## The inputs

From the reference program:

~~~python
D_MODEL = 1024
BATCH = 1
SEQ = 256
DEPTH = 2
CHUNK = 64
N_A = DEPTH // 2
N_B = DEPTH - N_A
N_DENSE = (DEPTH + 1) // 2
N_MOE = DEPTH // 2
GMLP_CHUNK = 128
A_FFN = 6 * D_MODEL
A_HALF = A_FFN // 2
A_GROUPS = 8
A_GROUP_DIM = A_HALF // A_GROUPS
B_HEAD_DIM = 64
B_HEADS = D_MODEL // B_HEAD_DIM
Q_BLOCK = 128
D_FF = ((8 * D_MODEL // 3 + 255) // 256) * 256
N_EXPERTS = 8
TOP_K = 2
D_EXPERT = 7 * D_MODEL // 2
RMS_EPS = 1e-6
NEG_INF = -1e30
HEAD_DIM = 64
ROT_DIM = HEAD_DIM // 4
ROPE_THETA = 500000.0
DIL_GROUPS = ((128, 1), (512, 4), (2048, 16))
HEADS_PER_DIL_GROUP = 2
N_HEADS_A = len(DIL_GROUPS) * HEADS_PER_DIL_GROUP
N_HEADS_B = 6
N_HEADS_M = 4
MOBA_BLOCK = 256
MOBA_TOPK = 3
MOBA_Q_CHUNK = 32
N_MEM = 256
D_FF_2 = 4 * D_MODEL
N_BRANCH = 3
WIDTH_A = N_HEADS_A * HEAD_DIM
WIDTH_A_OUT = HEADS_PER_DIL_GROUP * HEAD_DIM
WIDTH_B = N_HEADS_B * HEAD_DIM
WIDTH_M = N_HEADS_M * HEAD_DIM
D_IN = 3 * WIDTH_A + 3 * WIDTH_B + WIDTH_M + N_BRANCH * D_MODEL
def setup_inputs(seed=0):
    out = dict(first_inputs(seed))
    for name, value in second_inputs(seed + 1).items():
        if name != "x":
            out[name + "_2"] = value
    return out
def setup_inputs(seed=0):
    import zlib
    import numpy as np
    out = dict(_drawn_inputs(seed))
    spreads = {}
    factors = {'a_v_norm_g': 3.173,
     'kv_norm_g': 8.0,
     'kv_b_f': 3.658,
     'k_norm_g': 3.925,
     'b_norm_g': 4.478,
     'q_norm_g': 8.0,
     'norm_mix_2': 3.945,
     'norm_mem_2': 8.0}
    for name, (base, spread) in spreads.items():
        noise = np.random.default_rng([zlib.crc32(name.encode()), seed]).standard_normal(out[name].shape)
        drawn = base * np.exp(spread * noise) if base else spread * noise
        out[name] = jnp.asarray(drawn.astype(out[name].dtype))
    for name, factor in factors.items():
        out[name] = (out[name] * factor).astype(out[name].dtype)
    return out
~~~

◆ ◆ ◆ ◆ ◆

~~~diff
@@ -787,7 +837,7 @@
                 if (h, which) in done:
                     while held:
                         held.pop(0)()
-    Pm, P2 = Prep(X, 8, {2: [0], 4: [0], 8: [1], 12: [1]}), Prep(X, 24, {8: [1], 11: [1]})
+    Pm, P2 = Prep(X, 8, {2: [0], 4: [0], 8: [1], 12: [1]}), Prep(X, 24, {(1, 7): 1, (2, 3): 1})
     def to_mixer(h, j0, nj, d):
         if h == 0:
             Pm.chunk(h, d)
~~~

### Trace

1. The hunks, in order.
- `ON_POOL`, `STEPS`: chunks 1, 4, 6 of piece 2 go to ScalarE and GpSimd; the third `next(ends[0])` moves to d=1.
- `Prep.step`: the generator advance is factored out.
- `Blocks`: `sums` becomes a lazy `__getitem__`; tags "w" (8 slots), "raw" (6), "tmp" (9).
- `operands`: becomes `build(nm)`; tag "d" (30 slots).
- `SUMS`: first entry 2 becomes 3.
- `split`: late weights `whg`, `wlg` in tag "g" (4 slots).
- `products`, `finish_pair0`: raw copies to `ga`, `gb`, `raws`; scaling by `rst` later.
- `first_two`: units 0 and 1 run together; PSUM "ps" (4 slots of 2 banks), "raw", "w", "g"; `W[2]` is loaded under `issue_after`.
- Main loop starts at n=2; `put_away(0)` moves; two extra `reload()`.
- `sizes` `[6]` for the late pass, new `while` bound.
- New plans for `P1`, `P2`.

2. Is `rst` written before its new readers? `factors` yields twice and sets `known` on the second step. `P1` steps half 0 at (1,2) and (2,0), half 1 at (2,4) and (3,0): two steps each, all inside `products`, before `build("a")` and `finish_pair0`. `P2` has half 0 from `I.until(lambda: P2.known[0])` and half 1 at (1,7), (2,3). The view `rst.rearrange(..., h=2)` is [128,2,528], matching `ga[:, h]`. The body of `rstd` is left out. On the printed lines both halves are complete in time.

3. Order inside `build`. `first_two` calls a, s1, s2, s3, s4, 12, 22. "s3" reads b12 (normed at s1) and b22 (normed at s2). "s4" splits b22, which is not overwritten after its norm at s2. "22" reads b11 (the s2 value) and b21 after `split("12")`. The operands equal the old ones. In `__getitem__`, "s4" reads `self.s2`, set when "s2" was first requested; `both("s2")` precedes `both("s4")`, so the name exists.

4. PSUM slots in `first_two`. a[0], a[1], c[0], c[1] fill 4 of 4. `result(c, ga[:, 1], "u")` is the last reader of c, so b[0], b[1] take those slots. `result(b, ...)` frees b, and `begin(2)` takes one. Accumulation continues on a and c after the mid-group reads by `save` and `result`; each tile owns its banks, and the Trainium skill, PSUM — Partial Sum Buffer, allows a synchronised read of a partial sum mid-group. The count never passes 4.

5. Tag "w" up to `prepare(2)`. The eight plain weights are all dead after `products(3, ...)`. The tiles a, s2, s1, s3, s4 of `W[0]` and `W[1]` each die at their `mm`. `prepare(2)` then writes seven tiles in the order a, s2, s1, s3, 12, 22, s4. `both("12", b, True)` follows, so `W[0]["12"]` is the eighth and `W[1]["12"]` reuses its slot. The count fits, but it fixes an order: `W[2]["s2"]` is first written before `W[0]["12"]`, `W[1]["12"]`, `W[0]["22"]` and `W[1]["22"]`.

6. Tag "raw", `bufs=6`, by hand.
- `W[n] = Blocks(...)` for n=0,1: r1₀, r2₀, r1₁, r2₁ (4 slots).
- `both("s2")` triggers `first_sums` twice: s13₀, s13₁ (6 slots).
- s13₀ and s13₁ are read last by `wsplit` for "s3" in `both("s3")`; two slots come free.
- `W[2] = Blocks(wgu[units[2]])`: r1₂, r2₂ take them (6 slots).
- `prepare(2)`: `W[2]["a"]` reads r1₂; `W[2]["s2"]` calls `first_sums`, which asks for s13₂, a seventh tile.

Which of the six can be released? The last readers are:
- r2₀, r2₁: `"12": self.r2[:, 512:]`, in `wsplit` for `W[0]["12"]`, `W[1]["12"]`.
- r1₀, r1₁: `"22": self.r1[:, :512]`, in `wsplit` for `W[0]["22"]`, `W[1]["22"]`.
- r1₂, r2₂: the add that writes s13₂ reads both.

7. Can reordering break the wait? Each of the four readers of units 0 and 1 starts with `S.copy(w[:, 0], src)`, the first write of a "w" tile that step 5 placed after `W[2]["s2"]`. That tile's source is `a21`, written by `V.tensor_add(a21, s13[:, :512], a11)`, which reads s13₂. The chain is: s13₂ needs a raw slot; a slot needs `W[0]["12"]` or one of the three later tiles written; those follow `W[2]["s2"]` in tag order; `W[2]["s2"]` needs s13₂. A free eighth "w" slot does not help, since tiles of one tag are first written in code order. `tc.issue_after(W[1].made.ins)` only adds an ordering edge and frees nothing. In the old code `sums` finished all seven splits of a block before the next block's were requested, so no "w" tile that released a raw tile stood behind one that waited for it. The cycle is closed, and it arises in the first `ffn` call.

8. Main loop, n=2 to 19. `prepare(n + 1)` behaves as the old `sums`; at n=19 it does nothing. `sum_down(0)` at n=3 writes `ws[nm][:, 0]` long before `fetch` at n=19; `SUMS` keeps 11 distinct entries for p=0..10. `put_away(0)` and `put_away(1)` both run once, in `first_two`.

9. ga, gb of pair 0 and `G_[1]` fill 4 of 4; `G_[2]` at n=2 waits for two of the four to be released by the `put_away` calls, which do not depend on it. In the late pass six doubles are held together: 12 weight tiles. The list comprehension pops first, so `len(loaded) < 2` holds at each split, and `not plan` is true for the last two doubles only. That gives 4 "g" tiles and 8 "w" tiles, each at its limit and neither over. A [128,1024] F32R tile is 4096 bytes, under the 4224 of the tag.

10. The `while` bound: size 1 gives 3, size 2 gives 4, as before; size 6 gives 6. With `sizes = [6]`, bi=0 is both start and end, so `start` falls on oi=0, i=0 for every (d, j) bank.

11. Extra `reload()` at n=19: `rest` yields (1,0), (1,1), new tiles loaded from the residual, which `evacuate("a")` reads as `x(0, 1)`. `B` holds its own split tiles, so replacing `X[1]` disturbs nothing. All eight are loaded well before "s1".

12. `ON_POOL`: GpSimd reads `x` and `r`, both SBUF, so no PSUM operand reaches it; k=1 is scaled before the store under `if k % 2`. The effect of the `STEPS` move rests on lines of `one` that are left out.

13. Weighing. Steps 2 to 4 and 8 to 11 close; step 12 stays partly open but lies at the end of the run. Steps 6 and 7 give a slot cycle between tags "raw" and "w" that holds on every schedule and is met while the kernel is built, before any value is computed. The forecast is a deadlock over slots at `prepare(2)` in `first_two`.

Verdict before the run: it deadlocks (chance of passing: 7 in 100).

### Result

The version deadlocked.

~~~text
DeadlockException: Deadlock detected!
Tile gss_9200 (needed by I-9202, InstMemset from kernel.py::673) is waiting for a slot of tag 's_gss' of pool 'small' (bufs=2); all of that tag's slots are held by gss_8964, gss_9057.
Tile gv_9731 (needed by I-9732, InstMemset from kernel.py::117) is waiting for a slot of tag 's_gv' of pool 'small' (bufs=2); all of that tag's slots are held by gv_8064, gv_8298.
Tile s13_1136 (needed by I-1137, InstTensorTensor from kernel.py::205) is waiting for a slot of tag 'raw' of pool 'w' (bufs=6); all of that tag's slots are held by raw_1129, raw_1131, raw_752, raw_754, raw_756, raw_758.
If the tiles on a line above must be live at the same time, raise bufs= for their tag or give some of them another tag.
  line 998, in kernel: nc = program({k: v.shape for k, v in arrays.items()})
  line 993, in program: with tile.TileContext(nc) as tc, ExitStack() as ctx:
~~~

◆ ◆ ◆ ◆ ◆

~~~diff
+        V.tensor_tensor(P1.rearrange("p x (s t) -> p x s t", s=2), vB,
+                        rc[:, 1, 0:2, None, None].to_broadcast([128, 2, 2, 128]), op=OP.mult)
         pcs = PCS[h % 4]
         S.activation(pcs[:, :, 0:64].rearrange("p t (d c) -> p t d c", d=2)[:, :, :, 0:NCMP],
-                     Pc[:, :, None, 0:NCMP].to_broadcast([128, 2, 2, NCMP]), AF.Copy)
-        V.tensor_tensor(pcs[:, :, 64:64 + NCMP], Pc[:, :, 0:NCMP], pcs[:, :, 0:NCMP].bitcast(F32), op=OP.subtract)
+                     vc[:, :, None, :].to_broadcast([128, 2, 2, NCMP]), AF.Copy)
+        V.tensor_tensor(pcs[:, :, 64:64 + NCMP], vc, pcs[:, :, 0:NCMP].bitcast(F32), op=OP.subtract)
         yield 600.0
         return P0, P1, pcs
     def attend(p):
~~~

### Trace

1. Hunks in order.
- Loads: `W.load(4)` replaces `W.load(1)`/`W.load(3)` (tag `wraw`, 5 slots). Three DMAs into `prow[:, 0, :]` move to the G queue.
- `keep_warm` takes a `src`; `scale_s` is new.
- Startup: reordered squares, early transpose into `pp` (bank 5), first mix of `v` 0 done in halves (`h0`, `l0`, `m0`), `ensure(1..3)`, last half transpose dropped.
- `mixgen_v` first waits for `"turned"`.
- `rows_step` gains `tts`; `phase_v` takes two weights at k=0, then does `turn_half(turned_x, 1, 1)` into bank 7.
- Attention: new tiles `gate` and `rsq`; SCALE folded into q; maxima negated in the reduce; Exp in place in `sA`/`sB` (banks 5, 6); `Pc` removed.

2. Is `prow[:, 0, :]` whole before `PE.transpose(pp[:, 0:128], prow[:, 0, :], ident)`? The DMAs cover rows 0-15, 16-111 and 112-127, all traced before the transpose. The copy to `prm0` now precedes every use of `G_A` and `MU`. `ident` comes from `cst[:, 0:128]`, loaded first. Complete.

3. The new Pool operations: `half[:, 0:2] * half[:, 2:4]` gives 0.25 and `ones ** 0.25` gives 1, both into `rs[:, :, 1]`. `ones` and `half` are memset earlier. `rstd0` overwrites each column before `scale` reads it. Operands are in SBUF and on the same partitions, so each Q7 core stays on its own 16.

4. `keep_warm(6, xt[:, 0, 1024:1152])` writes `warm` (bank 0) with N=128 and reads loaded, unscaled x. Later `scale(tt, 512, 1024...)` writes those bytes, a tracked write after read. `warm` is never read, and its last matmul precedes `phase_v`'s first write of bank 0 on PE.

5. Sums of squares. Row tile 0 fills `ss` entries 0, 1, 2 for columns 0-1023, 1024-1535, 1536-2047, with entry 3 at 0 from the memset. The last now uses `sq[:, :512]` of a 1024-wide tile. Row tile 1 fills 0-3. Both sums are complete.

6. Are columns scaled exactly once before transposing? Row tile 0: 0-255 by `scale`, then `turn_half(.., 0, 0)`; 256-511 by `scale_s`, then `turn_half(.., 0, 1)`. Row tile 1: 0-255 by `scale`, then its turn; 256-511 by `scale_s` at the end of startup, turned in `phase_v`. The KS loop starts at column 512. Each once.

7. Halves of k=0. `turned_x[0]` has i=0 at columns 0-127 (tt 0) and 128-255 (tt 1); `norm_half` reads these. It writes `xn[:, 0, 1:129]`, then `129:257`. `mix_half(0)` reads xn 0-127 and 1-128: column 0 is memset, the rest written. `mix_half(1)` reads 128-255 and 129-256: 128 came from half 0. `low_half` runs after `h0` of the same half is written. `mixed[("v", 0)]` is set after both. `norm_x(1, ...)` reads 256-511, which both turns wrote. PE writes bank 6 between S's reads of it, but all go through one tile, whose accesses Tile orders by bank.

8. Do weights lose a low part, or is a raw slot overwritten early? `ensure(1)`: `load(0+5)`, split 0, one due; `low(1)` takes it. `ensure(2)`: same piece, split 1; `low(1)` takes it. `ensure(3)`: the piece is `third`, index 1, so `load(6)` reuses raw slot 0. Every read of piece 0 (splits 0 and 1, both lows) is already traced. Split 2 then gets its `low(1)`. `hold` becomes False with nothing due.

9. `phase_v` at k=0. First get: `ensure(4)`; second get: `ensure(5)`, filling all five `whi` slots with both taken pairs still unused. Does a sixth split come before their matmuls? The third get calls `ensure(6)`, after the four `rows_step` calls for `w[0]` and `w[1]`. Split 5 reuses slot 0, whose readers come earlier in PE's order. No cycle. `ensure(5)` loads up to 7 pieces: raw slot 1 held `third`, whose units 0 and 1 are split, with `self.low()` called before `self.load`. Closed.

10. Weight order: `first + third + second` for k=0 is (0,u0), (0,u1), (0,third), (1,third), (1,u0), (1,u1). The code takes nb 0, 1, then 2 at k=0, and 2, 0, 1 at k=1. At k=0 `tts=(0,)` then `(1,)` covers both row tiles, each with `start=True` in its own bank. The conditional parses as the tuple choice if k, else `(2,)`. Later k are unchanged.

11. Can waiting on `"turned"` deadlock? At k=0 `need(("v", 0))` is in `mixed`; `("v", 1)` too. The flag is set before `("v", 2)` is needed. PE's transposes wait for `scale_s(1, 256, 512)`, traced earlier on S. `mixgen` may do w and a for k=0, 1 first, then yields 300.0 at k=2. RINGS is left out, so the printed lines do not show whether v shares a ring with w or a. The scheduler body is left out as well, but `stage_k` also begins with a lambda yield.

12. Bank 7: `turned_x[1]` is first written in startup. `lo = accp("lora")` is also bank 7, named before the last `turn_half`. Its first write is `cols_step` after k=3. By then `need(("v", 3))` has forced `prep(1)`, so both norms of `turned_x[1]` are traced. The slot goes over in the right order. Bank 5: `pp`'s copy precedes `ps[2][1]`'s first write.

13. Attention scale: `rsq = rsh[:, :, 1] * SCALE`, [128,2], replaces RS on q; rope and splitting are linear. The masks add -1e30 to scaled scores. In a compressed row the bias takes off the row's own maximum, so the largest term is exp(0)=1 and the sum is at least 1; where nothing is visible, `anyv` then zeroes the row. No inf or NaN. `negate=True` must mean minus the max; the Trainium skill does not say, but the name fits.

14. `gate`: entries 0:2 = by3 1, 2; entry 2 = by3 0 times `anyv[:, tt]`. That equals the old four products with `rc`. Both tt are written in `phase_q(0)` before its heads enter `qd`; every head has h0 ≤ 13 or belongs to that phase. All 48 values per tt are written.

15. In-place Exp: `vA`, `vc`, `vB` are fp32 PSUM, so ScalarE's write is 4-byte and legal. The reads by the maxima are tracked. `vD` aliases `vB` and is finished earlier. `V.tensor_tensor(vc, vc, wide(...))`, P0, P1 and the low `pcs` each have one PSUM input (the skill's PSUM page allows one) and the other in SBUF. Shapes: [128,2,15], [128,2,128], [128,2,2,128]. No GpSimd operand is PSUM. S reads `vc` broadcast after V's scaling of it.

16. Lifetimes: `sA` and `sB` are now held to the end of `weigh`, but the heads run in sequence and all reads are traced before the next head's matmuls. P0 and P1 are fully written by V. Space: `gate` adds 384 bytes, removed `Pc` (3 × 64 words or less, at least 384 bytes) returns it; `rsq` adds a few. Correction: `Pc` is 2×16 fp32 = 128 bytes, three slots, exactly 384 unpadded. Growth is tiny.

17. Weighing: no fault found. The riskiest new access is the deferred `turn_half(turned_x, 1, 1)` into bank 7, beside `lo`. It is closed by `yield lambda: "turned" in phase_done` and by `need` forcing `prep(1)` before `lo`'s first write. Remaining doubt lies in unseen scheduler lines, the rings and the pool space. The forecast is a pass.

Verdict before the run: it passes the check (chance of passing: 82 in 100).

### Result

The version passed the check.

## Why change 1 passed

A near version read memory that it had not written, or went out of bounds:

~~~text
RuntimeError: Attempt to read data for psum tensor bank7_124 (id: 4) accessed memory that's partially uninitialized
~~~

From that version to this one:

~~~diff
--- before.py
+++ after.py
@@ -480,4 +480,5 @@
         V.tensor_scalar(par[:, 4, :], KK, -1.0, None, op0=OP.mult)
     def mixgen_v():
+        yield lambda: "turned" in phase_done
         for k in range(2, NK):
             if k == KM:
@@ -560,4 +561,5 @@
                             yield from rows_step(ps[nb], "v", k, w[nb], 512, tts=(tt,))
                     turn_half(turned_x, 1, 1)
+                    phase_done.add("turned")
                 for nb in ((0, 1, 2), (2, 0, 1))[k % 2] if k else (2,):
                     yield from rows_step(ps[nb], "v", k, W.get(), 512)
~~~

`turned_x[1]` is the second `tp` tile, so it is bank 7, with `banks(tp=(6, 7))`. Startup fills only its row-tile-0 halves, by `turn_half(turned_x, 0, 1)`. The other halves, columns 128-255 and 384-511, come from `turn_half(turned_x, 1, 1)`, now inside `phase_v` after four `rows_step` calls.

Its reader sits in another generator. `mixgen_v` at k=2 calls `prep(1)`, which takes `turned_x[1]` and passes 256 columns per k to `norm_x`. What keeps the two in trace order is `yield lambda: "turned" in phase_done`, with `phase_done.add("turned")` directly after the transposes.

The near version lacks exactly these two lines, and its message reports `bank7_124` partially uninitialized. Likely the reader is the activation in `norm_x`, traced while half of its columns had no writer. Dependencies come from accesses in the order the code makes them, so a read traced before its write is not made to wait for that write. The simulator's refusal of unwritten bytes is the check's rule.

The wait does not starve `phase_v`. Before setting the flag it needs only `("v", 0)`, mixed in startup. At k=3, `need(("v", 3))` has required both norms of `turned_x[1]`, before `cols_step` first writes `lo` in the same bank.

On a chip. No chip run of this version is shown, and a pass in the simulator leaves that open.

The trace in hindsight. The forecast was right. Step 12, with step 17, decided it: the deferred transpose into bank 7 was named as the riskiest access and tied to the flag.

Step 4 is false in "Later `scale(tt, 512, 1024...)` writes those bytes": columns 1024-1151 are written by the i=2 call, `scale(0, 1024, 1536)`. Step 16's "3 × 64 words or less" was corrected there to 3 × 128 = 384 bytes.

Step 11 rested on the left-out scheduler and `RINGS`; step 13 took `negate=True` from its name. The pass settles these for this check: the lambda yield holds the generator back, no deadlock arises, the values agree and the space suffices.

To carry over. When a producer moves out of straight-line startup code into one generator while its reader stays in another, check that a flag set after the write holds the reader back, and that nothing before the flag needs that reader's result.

◆ ◆ ◆ ◆ ◆

Retype the portion of the data above that starts on the line with "- Startup: reordered" and finishes on the line with "- Attention: new", including both of those lines.

- Startup: reordered squares, early transpose into `pp` (bank 5), first mix of `v` 0 done in halves (`h0`, `l0`, `m0`), `ensure(1..3)`, last half transpose dropped.
- `mixgen_v` first waits for `"turned"`.
- `rows_step` gains `tts`; `phase_v` takes two weights at k=0, then does `turn_half(turned_x, 1, 1)` into bank 7.
- Attention: new tiles `gate` and `rsq`; SCALE folded into q; maxima negated in the reduce; Exp in place in `sA`/`sB` (banks 5, 6); `Pc` removed.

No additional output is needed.